Start of EXERCISE INPUTS

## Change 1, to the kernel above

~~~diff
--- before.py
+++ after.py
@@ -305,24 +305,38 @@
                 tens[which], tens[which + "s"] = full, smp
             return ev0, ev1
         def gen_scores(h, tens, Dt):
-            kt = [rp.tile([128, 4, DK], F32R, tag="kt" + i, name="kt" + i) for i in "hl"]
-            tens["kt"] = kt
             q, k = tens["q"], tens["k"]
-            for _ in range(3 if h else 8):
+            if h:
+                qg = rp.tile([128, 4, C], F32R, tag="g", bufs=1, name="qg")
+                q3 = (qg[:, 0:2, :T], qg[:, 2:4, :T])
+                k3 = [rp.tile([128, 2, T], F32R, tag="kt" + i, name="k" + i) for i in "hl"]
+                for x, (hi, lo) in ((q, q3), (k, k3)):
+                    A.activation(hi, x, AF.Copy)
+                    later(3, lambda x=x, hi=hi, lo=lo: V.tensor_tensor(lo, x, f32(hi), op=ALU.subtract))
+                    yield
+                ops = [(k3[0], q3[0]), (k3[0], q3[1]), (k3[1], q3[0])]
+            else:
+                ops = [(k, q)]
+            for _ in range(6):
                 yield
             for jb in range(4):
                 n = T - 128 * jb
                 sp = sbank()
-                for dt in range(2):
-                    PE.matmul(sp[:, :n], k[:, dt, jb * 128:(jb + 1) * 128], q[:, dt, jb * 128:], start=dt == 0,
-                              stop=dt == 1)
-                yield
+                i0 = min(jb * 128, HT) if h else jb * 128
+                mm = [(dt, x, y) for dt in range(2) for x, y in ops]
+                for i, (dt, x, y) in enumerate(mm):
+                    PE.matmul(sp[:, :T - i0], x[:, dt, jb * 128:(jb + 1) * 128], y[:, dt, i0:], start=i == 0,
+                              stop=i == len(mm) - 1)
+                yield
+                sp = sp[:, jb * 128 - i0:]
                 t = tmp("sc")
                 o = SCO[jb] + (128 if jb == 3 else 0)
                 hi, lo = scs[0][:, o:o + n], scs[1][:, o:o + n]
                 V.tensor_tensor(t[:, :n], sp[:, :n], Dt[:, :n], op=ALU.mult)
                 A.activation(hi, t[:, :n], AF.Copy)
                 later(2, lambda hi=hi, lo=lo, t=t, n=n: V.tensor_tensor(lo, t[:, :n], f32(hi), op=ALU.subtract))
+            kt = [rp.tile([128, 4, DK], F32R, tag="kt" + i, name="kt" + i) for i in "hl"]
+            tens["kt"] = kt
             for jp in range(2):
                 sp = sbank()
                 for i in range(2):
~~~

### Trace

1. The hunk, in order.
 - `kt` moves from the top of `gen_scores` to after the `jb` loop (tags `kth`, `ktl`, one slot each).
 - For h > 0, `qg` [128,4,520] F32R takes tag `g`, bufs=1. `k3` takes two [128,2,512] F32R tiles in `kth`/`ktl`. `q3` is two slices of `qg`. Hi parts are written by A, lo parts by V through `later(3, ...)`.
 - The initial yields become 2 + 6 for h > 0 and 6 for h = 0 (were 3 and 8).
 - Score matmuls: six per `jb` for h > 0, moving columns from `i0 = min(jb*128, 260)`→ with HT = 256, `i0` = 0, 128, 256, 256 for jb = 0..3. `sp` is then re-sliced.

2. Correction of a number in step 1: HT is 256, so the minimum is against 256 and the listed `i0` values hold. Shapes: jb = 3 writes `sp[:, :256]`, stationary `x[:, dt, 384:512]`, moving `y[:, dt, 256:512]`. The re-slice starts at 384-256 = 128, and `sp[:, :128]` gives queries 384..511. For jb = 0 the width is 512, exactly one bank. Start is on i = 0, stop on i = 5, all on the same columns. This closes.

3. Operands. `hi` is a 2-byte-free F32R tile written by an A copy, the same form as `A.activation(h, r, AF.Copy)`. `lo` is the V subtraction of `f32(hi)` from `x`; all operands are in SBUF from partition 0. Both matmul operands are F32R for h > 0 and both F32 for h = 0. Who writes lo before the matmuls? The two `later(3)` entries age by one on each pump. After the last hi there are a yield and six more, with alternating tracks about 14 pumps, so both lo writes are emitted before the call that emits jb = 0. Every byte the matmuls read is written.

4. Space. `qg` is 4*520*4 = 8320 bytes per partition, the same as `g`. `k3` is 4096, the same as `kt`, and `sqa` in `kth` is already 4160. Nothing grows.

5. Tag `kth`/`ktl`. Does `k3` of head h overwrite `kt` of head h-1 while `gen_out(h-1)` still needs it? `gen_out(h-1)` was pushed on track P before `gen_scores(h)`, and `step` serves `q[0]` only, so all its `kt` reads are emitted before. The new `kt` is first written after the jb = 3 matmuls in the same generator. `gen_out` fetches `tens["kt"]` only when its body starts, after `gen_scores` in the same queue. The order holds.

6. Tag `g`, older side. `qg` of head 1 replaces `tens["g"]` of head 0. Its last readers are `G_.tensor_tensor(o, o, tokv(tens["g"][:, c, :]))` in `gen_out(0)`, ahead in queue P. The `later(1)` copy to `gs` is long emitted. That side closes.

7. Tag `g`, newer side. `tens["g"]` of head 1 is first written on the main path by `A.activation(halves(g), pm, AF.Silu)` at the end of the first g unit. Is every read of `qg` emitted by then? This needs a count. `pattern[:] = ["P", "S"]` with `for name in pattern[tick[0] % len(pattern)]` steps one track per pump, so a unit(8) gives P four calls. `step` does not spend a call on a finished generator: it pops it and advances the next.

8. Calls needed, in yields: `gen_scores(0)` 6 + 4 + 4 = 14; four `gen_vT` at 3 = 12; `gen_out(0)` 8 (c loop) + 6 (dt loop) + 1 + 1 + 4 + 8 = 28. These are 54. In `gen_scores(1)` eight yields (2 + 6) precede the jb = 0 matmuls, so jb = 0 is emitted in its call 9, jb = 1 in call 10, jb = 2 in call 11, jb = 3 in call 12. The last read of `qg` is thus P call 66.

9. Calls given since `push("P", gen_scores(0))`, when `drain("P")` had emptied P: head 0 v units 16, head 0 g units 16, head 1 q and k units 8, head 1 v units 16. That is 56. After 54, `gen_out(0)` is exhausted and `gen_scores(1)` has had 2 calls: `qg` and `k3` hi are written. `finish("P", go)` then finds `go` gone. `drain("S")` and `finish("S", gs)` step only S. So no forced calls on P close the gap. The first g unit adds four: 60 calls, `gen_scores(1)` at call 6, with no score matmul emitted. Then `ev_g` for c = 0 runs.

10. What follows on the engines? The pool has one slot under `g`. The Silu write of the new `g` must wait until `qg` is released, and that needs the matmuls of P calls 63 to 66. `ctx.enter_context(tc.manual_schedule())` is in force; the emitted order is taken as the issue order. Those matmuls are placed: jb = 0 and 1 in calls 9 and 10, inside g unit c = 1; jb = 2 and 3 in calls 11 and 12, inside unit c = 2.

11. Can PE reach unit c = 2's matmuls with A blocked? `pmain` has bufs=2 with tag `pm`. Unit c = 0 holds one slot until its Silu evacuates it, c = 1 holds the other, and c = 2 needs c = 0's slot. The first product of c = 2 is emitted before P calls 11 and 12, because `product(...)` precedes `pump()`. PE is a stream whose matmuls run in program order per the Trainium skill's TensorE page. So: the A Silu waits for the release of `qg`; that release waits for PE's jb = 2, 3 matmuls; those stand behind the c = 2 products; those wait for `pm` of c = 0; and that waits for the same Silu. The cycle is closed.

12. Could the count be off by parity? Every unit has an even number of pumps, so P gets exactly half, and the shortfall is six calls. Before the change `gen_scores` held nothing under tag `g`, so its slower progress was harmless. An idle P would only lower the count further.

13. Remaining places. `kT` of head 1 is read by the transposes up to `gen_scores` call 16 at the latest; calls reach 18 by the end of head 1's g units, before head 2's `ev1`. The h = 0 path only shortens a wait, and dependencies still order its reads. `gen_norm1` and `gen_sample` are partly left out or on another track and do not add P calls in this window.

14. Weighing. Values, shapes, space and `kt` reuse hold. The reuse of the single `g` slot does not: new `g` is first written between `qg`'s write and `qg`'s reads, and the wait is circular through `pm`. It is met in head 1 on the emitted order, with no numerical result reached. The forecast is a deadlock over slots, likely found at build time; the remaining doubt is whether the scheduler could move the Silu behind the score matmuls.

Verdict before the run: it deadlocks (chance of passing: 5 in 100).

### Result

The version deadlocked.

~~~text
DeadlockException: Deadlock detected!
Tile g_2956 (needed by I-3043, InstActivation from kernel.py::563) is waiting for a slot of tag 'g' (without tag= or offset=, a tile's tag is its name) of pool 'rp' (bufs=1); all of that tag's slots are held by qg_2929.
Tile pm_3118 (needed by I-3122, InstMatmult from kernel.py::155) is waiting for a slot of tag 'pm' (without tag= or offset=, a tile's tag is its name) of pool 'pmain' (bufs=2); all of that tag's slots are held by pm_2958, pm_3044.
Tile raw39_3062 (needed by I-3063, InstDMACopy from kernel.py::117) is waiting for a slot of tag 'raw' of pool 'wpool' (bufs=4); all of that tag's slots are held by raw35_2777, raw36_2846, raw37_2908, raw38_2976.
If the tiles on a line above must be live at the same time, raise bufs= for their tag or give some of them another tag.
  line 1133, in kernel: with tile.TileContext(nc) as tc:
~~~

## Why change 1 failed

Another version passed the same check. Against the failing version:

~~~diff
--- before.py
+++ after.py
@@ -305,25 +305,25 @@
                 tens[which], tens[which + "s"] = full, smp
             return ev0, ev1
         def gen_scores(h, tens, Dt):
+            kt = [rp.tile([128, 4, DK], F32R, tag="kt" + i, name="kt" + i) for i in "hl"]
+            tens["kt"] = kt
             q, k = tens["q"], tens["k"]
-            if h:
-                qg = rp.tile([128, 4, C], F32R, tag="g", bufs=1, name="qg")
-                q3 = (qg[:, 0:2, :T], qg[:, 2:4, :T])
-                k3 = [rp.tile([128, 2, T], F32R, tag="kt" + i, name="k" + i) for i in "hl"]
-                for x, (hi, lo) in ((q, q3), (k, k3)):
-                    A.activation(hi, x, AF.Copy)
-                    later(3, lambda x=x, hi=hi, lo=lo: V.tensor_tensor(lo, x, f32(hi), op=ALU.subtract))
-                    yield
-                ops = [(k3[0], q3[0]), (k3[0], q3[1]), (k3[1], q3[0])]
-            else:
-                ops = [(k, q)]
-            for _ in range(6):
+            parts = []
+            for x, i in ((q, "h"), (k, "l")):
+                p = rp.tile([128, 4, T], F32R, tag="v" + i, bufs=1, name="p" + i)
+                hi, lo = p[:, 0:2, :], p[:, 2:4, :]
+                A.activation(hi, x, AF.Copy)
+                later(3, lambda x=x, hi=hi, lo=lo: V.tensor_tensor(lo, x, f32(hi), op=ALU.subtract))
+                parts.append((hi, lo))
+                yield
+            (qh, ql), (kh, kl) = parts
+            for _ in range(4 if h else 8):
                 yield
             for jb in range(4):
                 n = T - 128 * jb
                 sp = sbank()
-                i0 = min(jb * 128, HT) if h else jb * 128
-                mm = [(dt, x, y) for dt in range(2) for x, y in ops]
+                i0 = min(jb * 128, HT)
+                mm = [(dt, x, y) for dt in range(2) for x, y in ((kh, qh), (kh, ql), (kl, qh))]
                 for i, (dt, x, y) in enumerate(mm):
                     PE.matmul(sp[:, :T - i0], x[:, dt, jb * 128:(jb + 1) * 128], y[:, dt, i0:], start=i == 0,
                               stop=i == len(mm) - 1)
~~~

End of EXERCISE INPUTS

# WHAT THIS TASK INVOLVES
From the entries above, write out only the lines starting at the line that holds "stop=dt == 1)" and ending at the line that holds "A.activation(hi, t[:, :n], AF.Copy)", keeping both and matching them exactly.

# FINAL ANSWER
-                              stop=dt == 1)
-                yield
+                i0 = min(jb * 128, HT) if h else jb * 128
+                mm = [(dt, x, y) for dt in range(2) for x, y in ops]
+                for i, (dt, x, y) in enumerate(mm):
+                    PE.matmul(sp[:, :T - i0], x[:, dt, jb * 128:(jb + 1) * 128], y[:, dt, i0:], start=i == 0,
+                              stop=i == len(mm) - 1)
+                yield
+                sp = sp[:, jb * 128 - i0:]
                 t = tmp("sc")
                 o = SCO[jb] + (128 if jb == 3 else 0)
                 hi, lo = scs[0][:, o:o + n], scs[1][:, o:o + n]
                 V.tensor_tensor(t[:, :n], sp[:, :n], Dt[:, :n], op=ALU.mult)
                 A.activation(hi, t[:, :n], AF.Copy)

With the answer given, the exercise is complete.